■ Recorded data
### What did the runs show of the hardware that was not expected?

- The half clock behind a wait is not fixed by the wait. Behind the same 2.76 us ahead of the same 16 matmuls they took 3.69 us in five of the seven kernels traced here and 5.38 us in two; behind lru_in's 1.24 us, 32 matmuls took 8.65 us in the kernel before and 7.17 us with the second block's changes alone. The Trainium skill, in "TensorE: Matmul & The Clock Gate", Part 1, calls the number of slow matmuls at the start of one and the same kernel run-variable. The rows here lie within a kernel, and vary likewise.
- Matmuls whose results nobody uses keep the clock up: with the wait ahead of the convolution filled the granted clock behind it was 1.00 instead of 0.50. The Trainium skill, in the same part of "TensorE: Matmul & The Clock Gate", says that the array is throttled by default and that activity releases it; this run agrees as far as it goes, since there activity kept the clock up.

■ What needs to be done
The entire listing should be repeated with no line missing and no word altered.

■ The completed task
### What did the runs show of the hardware that was not expected?

- The half clock behind a wait is not fixed by the wait. Behind the same 2.76 us ahead of the same 16 matmuls they took 3.69 us in five of the seven kernels traced here and 5.38 us in two; behind lru_in's 1.24 us, 32 matmuls took 8.65 us in the kernel before and 7.17 us with the second block's changes alone. The Trainium skill, in "TensorE: Matmul & The Clock Gate", Part 1, calls the number of slow matmuls at the start of one and the same kernel run-variable. The rows here lie within a kernel, and vary likewise.
- Matmuls whose results nobody uses keep the clock up: with the wait ahead of the convolution filled the granted clock behind it was 1.00 instead of 0.50. The Trainium skill, in the same part of "TensorE: Matmul & The Clock Gate", says that the array is throttled by default and that activity releases it; this run agrees as far as it goes, since there activity kept the clock up.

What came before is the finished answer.